(Extracted records)
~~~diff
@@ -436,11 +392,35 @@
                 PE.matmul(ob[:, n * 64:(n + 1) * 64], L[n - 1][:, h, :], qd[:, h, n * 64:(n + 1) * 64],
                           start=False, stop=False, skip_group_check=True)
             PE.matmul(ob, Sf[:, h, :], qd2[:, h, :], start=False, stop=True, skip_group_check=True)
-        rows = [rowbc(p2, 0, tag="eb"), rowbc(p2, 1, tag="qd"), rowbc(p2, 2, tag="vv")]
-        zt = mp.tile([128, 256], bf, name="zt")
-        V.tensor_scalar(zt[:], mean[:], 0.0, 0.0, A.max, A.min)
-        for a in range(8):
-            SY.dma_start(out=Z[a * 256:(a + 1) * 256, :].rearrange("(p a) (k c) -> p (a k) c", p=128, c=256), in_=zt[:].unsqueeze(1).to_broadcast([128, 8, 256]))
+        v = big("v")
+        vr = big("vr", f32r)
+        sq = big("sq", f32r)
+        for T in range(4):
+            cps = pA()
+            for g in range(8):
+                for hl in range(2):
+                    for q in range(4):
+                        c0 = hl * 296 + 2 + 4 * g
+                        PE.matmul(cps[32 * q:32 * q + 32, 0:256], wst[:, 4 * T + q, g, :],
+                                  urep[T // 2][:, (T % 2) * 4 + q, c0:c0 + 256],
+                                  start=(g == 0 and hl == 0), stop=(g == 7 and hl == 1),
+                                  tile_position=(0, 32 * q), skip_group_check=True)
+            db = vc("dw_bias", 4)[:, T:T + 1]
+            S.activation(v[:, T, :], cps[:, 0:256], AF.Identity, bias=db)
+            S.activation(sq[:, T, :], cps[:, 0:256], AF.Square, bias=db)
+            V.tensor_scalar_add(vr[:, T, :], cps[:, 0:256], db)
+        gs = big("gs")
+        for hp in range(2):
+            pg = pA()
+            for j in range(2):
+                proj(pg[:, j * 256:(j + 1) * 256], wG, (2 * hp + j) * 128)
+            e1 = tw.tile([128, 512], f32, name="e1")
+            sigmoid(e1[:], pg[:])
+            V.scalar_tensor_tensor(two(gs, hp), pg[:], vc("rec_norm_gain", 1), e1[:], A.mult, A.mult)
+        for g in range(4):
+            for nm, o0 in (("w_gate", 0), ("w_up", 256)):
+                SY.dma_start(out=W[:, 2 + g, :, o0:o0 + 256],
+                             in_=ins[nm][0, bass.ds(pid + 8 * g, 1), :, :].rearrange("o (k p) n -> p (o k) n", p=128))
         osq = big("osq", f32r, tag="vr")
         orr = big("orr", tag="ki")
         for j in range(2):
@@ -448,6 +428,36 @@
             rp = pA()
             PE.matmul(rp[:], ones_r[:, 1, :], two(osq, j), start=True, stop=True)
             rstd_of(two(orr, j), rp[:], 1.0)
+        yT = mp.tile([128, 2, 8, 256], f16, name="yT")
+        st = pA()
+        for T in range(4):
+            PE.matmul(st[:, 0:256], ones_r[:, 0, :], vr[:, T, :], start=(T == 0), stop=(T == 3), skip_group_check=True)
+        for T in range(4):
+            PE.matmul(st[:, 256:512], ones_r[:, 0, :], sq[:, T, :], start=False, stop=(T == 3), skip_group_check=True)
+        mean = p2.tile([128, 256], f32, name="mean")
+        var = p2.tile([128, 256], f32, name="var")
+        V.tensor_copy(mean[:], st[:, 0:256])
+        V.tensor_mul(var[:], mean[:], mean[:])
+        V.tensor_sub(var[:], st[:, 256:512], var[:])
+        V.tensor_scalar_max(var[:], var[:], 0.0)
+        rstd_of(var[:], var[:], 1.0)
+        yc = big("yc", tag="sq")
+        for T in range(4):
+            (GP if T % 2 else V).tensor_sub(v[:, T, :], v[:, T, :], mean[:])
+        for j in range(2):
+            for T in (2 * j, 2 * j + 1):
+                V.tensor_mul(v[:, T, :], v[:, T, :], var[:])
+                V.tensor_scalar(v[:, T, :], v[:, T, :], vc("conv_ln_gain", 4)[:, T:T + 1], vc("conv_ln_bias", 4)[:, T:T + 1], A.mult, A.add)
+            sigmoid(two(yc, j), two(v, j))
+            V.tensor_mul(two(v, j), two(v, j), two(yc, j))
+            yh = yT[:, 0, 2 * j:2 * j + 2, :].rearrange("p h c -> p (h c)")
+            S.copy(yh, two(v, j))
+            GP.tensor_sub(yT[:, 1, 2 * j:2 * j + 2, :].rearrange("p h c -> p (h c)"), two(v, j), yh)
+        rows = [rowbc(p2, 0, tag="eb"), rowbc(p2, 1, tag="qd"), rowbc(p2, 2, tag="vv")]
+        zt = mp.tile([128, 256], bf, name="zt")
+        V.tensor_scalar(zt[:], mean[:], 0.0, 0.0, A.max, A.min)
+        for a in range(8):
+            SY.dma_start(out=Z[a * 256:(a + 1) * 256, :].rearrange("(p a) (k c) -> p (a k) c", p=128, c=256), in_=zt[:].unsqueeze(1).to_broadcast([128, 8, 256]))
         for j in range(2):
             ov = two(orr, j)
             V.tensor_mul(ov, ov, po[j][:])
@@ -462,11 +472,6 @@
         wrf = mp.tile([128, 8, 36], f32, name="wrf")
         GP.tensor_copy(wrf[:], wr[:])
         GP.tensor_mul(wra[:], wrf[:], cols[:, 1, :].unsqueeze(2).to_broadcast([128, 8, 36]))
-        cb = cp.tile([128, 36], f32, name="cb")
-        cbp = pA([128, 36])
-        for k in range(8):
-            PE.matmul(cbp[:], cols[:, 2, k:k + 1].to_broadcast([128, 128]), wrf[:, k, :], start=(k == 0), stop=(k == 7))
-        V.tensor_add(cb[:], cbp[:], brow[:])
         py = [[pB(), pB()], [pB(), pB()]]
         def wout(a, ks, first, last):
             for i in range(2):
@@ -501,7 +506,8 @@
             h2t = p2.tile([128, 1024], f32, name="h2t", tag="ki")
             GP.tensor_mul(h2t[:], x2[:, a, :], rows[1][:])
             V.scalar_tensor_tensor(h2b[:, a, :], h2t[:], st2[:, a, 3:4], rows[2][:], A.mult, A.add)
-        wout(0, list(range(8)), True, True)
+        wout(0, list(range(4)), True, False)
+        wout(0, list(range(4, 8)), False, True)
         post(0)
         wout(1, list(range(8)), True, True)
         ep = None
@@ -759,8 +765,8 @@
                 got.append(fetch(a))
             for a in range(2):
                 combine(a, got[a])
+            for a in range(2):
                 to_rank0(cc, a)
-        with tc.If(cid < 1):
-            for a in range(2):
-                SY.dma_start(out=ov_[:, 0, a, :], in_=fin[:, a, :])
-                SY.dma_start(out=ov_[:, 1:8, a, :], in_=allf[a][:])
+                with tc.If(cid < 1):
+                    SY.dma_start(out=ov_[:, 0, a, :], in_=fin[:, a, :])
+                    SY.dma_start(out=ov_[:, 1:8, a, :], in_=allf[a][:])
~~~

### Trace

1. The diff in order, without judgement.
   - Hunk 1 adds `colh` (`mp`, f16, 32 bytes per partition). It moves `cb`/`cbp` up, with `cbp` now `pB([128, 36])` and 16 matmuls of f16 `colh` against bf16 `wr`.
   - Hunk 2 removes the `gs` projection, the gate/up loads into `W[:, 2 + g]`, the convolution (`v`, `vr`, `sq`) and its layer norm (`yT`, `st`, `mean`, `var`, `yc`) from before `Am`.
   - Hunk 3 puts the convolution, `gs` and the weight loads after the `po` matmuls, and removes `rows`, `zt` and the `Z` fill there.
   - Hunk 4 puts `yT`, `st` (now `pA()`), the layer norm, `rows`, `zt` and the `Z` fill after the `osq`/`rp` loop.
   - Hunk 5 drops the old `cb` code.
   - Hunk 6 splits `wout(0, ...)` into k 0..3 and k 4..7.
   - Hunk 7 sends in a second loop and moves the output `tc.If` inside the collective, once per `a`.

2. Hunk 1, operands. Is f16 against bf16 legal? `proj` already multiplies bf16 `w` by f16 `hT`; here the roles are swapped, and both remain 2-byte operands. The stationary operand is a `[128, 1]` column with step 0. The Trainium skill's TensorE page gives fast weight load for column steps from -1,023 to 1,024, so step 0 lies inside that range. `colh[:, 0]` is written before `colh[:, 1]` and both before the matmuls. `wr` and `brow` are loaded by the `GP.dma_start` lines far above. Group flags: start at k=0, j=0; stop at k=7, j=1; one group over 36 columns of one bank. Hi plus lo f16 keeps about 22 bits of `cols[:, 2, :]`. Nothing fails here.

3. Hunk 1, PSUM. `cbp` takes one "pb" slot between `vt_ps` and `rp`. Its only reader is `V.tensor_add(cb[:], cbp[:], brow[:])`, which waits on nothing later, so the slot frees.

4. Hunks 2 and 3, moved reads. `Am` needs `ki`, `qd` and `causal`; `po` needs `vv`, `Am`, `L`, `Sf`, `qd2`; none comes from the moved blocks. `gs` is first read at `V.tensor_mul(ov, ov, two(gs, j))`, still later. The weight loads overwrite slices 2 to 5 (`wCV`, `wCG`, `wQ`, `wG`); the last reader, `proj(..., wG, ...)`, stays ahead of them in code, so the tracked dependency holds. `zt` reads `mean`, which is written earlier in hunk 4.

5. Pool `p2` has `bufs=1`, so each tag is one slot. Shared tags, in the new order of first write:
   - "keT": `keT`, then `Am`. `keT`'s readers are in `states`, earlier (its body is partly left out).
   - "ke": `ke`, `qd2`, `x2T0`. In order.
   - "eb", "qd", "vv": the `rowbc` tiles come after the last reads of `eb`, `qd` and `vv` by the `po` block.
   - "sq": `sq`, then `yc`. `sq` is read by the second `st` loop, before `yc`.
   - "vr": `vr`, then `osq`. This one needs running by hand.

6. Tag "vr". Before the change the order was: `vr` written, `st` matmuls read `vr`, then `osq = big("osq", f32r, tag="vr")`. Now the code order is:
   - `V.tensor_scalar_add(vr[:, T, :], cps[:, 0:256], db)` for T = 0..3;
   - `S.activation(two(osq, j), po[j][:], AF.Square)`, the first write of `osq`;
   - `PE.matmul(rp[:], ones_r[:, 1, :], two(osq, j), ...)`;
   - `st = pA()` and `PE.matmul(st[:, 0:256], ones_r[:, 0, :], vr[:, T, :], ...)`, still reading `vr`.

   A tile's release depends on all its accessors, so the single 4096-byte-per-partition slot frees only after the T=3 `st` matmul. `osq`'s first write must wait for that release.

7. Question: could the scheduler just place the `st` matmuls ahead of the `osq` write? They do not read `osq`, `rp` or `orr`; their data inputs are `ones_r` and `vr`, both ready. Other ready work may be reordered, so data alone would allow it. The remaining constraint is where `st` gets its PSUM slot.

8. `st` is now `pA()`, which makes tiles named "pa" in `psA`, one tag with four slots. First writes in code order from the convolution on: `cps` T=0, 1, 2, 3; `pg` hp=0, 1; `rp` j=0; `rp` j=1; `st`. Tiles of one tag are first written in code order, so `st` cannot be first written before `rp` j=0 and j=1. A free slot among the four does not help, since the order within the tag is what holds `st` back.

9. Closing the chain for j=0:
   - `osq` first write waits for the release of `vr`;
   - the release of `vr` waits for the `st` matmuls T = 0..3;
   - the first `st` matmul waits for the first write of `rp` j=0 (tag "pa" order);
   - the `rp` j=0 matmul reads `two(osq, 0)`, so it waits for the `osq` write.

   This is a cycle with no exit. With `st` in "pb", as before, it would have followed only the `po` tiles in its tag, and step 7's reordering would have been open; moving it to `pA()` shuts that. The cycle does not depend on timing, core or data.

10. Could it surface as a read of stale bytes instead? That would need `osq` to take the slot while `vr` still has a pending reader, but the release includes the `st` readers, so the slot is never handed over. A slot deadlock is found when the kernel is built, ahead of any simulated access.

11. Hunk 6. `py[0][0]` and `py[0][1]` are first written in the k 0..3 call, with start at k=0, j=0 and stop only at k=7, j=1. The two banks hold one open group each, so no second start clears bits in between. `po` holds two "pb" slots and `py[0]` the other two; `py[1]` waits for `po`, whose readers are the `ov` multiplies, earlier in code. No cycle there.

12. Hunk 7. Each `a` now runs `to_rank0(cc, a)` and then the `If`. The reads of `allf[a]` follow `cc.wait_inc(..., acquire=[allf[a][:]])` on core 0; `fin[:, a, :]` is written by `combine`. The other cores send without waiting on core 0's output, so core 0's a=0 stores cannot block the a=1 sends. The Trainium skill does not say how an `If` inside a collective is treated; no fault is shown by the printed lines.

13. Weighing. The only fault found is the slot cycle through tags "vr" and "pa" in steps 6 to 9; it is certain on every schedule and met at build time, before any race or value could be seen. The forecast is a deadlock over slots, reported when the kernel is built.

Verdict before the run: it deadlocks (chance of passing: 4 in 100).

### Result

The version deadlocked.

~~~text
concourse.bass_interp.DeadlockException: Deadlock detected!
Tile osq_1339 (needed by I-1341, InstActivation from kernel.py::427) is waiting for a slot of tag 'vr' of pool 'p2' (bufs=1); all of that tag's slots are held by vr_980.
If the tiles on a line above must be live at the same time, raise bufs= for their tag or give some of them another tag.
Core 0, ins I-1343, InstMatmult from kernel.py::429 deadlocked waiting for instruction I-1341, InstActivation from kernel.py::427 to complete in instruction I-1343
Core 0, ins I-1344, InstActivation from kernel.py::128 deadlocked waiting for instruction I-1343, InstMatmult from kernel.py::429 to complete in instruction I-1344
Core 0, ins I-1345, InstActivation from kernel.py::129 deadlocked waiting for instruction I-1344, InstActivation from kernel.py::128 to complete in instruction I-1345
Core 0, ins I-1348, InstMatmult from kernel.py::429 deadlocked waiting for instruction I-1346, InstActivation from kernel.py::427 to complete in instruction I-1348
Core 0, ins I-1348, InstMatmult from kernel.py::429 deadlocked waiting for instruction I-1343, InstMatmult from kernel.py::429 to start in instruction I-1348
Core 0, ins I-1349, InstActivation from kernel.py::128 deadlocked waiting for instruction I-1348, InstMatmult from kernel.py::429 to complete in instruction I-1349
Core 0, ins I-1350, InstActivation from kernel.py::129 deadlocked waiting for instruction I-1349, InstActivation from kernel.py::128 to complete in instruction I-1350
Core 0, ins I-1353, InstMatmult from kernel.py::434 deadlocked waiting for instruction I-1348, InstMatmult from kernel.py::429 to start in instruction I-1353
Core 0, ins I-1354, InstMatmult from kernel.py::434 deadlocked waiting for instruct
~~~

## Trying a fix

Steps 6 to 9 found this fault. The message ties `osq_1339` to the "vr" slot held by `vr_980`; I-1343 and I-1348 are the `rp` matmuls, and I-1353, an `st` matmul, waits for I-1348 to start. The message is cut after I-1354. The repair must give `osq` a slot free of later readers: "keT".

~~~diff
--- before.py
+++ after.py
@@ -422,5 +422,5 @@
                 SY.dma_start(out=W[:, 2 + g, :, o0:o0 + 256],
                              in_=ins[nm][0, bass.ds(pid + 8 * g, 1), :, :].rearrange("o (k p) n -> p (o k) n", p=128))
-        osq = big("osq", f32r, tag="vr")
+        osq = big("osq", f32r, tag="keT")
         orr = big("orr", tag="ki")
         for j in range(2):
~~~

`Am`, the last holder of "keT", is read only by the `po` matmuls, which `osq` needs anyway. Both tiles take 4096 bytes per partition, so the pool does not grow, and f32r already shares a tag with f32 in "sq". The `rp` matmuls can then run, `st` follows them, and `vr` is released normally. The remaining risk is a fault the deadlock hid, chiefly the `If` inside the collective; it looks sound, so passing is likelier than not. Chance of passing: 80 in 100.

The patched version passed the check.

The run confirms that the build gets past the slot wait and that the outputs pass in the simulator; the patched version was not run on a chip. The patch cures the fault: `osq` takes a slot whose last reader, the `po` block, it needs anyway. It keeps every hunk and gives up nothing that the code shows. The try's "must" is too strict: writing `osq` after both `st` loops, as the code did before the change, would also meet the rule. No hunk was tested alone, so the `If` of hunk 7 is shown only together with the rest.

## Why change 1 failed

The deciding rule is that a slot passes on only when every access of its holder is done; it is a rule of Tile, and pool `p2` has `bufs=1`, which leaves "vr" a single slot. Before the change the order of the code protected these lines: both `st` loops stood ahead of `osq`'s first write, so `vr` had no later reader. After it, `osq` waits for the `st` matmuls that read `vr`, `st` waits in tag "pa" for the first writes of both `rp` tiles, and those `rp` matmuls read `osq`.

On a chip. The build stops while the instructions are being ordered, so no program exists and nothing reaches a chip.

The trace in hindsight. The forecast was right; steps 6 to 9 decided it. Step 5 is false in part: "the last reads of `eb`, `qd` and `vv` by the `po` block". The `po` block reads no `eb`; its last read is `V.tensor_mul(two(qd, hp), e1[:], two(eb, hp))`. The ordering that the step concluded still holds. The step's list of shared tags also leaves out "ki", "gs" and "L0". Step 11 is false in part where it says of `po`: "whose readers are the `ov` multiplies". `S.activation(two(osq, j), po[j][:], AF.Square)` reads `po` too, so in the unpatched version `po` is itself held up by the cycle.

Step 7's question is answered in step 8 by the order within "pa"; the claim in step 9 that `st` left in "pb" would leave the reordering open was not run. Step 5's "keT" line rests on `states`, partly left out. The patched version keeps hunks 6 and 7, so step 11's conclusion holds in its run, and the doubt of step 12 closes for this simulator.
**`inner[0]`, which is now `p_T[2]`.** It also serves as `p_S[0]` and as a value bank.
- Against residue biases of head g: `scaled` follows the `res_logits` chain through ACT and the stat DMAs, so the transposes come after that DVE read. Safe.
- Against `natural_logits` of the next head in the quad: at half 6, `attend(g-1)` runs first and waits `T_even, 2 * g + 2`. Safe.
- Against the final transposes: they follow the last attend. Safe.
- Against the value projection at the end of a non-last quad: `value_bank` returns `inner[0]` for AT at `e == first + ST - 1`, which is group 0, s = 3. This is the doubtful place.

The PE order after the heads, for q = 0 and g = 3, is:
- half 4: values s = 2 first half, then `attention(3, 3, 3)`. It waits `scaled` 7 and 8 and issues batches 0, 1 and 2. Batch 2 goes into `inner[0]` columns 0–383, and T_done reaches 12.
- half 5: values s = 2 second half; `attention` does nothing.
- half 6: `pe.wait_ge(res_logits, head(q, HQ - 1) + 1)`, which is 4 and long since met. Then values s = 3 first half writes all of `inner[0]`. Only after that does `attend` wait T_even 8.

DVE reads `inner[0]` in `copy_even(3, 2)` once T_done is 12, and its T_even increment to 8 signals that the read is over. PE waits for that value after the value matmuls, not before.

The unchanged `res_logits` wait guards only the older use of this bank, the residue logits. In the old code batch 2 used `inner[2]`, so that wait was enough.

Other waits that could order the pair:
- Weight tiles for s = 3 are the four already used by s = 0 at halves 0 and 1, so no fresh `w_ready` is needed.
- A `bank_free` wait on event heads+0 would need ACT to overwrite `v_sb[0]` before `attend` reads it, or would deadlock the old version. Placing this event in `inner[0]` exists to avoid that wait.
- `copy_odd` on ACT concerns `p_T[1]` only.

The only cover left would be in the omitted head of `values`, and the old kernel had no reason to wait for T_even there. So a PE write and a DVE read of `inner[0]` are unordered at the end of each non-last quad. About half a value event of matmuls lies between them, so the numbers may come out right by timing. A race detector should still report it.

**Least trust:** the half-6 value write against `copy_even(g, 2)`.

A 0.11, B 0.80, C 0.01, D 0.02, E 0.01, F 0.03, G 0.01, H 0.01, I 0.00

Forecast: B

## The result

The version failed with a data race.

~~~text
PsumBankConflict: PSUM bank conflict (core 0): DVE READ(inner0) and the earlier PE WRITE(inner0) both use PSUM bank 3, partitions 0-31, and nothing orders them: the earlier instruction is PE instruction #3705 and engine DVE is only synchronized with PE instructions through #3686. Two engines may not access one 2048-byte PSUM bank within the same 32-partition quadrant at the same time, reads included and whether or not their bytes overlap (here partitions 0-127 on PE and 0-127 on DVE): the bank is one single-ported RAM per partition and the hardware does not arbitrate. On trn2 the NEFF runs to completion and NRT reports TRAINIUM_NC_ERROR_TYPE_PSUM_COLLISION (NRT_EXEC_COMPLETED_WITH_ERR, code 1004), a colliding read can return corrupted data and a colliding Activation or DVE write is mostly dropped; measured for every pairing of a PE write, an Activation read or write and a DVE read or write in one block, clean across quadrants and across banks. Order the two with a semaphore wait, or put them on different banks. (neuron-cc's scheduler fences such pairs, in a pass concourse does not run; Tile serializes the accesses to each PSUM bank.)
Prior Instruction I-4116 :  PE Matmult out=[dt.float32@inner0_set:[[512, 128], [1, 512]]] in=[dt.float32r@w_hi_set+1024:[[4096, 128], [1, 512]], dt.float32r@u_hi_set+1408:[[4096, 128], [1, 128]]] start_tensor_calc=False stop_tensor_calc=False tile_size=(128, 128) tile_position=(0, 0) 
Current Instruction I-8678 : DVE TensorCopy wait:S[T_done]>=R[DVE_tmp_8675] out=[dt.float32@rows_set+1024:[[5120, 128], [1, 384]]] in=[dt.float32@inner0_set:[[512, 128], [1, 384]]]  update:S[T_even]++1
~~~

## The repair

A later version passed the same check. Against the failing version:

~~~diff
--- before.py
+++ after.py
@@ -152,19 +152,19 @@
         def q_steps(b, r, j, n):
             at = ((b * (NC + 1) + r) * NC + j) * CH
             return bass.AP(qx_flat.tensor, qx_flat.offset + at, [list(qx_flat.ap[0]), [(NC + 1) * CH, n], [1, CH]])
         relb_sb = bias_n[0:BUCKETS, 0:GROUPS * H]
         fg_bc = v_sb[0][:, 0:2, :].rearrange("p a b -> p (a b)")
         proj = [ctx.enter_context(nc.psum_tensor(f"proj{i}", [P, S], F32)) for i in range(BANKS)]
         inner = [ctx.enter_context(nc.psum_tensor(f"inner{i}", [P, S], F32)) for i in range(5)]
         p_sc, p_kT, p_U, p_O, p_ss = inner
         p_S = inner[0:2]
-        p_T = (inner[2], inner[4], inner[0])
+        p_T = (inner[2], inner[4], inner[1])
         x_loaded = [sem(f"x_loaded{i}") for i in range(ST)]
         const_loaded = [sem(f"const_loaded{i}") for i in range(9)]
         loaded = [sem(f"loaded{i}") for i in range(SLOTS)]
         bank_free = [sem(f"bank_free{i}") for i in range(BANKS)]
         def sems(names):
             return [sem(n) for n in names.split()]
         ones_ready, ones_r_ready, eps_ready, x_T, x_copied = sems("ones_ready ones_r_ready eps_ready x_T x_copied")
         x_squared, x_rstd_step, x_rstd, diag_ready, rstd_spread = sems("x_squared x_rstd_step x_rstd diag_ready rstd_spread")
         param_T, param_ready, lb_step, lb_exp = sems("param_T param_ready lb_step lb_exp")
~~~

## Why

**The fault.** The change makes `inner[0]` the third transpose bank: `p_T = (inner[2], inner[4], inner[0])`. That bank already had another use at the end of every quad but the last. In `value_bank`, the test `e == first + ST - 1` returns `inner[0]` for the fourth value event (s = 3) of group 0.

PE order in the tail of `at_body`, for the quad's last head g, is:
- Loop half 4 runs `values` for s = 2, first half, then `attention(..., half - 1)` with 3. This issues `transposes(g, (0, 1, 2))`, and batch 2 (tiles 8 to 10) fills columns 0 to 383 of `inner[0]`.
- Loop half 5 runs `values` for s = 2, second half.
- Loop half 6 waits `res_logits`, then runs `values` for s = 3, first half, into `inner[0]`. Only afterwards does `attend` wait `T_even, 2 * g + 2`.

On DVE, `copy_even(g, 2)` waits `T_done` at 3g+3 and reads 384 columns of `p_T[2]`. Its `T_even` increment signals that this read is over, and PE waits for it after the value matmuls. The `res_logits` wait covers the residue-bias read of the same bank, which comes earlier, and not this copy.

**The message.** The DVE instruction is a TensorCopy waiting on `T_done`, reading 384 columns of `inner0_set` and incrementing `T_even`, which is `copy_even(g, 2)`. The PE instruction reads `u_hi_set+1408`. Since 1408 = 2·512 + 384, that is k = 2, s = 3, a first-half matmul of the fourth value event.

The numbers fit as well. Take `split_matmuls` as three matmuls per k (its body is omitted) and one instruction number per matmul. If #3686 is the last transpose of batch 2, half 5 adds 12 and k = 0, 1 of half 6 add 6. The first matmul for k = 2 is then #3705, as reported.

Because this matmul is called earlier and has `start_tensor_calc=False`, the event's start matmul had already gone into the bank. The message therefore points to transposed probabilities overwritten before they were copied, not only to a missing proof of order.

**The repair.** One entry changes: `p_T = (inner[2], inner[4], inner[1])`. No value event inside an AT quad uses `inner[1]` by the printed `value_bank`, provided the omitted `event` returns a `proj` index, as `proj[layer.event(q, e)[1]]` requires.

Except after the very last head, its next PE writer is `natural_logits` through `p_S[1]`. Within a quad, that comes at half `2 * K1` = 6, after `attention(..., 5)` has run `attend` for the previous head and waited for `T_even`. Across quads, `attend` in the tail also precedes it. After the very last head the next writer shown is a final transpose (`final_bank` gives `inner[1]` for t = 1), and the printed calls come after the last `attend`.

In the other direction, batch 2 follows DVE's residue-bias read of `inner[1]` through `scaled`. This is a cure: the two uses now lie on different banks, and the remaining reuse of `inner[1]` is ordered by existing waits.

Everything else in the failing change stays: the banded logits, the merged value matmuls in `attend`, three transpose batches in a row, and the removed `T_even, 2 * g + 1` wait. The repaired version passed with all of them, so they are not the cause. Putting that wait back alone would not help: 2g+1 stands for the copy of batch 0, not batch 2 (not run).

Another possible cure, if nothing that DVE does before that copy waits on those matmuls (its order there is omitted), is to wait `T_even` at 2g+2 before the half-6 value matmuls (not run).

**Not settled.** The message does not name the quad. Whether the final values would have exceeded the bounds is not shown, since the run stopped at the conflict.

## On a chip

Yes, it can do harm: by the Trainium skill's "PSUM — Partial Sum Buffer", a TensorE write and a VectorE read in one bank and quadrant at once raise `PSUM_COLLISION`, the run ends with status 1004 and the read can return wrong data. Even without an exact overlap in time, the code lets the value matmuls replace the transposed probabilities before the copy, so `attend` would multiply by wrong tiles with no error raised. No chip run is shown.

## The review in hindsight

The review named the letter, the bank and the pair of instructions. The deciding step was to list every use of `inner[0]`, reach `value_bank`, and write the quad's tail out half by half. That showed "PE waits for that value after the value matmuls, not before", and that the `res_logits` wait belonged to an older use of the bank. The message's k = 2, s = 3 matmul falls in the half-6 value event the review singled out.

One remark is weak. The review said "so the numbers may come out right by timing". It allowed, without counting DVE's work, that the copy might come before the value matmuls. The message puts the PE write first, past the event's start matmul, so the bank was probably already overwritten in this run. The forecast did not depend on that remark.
(End Extracted records)
Your task is to count the lines of the records that contain "InstMatmult". Answer with only that number.

Answer to the exercise: 7